Problem description
Taking the line with "Verdict before the" as the first and the last line of the entries as the final one, copy that span exactly.

Excerpts from a dataset

★ ★ ★ ★ ★ ★ ★

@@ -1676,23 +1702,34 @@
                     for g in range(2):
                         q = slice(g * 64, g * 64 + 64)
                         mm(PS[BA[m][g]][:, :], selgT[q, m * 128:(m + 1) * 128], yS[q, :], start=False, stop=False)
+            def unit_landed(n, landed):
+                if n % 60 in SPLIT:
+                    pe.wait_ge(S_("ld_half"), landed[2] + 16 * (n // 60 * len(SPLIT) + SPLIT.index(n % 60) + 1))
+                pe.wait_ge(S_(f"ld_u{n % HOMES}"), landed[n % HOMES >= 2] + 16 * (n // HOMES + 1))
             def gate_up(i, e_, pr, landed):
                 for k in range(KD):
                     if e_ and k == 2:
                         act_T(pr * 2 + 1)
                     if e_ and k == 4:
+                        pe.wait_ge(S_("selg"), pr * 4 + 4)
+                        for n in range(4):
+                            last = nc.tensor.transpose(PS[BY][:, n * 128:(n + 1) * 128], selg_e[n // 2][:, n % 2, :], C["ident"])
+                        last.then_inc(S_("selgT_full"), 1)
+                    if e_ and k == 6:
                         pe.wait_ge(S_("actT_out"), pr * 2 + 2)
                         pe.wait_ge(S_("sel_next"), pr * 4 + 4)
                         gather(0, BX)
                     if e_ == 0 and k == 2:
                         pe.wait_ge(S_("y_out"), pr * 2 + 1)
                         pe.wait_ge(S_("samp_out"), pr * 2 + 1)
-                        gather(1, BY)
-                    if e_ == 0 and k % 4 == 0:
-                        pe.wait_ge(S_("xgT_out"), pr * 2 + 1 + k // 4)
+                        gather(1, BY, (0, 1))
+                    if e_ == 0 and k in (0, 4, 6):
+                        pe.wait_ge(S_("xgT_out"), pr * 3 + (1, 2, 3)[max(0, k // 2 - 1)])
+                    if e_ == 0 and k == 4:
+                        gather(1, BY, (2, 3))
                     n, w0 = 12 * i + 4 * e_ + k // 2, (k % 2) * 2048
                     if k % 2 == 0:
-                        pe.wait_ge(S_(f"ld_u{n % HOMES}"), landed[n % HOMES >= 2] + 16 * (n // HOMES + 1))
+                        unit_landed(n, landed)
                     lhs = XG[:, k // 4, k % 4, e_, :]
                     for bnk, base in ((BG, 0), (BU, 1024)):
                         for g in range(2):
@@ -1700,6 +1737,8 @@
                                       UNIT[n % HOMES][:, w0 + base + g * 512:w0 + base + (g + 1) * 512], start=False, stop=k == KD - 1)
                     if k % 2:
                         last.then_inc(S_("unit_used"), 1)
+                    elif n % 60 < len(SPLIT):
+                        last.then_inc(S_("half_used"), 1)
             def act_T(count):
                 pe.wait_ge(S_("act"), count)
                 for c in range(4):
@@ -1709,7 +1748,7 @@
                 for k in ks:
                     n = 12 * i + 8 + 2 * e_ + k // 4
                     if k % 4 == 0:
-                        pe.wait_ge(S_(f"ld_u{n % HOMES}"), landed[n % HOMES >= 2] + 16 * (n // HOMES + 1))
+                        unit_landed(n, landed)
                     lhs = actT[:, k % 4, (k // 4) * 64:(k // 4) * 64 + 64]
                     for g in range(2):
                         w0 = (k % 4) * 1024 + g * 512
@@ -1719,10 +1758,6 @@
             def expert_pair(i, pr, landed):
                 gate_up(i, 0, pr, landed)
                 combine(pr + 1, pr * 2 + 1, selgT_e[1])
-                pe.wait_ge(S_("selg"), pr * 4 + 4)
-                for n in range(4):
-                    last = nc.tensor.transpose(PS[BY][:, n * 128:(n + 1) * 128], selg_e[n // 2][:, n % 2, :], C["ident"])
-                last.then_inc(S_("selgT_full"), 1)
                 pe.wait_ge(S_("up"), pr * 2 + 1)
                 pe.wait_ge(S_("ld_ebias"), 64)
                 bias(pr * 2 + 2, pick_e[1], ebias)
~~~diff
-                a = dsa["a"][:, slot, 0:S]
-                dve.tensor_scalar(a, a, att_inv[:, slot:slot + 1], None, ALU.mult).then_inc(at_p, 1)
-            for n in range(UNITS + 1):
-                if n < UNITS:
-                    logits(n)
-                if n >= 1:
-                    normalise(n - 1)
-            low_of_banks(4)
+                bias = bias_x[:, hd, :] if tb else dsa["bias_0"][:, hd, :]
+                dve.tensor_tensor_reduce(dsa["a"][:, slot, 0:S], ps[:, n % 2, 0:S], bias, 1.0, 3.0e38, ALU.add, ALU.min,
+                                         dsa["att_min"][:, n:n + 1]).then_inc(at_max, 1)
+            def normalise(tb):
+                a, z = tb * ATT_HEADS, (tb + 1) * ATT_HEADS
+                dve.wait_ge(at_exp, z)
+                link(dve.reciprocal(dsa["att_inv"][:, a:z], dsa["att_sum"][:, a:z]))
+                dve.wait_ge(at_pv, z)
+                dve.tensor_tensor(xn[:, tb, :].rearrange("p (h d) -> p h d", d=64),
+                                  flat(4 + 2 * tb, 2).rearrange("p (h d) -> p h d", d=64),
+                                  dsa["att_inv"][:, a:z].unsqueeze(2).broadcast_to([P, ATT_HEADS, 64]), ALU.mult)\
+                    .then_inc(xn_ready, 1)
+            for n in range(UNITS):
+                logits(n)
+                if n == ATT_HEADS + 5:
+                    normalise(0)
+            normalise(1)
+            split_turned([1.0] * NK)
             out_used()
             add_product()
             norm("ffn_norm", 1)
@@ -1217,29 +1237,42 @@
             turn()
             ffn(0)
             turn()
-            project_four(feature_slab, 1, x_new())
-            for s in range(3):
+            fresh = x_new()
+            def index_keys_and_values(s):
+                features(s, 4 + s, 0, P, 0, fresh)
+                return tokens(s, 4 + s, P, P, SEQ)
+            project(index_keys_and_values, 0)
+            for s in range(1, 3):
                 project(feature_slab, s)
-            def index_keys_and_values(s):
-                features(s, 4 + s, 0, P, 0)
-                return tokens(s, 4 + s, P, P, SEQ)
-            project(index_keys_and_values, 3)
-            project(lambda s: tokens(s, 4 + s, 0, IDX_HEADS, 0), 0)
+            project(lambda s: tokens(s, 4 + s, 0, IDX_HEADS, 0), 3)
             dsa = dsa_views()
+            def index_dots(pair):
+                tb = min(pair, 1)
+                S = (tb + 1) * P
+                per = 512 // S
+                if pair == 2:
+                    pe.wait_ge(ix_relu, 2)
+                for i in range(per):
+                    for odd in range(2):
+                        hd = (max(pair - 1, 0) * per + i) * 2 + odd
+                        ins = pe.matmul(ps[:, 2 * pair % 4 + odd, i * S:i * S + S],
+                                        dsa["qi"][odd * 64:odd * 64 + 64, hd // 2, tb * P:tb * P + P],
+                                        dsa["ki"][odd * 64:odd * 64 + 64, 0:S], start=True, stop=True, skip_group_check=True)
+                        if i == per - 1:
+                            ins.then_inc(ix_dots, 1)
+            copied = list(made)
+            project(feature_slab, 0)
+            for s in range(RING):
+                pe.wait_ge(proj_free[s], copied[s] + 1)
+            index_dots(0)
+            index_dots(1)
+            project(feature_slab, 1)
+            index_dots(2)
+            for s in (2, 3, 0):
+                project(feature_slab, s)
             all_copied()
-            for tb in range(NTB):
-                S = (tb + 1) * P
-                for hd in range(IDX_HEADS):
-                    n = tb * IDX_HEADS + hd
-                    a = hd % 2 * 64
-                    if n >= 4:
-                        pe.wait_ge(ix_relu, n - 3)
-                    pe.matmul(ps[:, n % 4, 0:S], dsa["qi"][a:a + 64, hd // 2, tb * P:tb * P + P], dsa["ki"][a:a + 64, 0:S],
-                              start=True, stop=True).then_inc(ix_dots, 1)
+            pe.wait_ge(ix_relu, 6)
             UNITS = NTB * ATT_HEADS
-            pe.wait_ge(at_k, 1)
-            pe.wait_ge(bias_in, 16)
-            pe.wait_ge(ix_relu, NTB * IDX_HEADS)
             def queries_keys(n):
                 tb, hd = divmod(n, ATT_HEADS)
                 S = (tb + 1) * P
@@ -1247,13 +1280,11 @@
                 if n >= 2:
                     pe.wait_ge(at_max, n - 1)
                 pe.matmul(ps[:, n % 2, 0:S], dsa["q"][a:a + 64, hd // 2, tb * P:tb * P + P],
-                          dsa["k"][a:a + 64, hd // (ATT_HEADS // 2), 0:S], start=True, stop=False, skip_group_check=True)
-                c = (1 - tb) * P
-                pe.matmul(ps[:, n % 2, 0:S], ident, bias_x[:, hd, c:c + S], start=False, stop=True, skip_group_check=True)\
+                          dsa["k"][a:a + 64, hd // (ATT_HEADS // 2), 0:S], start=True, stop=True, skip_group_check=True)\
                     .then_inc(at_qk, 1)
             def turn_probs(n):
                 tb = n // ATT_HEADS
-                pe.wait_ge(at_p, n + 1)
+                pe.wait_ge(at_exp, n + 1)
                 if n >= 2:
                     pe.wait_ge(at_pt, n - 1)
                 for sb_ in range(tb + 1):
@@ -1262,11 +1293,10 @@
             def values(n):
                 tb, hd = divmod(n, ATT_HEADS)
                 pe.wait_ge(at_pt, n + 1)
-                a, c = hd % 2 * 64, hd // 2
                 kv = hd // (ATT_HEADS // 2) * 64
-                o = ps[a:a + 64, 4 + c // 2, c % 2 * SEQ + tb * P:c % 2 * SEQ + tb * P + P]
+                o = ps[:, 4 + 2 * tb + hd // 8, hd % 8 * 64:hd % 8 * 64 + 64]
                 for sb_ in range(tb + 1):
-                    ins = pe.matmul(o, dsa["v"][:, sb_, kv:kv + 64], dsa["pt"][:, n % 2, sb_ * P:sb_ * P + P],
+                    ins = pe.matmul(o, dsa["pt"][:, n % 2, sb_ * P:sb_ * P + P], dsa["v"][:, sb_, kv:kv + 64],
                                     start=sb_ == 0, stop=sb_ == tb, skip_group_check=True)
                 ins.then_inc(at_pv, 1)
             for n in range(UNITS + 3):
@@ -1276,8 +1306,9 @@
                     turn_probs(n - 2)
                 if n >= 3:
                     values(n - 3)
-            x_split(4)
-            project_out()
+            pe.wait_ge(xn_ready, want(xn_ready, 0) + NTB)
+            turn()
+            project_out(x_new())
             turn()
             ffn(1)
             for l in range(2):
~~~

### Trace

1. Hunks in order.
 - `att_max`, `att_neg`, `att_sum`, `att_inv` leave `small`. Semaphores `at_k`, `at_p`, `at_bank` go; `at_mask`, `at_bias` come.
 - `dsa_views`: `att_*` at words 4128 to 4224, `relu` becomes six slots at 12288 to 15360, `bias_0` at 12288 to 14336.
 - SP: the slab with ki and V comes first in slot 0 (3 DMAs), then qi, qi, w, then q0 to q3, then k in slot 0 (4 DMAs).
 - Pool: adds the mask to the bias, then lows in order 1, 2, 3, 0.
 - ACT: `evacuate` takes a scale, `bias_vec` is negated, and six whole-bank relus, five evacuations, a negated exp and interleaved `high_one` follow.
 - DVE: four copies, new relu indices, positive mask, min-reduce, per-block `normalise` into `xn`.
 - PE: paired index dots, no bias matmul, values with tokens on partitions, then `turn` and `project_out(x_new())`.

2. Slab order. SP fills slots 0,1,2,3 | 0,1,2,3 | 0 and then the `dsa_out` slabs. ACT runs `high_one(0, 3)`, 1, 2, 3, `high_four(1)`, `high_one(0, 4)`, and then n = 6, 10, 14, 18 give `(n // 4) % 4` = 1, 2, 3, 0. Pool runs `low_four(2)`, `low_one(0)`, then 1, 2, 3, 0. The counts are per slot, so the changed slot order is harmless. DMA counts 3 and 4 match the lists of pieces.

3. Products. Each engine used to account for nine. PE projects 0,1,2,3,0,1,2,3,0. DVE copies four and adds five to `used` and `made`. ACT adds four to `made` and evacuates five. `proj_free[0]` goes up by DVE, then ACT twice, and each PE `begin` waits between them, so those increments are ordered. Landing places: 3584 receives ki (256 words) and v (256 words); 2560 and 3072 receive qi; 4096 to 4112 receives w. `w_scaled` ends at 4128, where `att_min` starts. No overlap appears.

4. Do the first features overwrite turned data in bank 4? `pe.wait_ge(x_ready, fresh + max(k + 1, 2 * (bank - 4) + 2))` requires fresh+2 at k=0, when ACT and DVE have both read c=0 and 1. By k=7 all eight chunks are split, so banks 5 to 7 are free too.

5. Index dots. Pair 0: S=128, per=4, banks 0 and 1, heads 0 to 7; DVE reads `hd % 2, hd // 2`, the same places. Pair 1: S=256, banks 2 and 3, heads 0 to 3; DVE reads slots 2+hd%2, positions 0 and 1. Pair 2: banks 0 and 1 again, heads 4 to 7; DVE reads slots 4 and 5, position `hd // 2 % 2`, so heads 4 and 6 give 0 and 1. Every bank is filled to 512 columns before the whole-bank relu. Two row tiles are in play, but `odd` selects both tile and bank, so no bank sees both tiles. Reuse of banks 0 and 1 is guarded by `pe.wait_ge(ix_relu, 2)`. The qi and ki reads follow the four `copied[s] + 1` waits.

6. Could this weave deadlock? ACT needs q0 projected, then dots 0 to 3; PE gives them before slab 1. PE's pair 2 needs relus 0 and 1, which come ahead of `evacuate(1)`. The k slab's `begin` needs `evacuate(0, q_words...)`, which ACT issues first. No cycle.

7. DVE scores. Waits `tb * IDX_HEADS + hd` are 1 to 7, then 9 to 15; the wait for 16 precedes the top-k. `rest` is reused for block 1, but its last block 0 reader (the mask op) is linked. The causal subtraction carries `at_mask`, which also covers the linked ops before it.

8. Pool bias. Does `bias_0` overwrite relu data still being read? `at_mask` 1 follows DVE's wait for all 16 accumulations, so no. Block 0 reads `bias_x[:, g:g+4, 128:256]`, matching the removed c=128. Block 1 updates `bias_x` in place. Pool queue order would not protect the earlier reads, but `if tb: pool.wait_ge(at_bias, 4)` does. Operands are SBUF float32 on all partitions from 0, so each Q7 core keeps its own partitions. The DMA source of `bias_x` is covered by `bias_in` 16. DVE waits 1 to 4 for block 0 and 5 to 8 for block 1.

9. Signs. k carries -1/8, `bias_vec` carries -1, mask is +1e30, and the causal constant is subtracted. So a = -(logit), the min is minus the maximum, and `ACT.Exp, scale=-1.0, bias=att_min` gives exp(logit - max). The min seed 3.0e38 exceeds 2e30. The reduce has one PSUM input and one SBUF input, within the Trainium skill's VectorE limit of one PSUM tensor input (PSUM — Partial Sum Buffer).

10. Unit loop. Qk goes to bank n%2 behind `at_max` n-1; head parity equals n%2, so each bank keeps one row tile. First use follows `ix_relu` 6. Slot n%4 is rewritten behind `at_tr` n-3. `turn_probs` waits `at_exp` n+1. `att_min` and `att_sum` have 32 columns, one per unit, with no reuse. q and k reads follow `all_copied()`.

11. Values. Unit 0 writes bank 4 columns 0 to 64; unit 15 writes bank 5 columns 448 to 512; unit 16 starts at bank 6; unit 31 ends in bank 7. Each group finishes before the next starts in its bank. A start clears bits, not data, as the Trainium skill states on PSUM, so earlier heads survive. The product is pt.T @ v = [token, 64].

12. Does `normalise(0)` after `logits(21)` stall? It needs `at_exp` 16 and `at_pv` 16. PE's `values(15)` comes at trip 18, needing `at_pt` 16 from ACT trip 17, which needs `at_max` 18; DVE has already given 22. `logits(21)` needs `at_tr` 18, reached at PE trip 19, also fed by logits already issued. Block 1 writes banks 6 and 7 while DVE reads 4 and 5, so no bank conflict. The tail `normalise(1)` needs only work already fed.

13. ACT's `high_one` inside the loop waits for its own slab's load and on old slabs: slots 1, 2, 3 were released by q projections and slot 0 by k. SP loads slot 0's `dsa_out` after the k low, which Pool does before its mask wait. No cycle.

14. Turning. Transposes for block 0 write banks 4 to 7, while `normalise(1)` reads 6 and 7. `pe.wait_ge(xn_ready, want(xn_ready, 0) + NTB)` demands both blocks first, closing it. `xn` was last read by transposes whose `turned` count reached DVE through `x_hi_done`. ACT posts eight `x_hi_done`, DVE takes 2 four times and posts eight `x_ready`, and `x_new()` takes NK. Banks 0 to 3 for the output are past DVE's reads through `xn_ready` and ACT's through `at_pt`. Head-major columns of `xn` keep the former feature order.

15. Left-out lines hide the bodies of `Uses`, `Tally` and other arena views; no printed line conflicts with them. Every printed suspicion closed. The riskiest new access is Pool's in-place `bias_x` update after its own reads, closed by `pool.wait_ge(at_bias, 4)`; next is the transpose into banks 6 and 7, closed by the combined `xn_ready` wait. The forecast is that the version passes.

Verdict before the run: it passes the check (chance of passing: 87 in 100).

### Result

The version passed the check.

★ ★ ★ ★ ★ ★ ★

Output below
Verdict before the run: it passes the check (chance of passing: 87 in 100).

### Result

The version passed the check.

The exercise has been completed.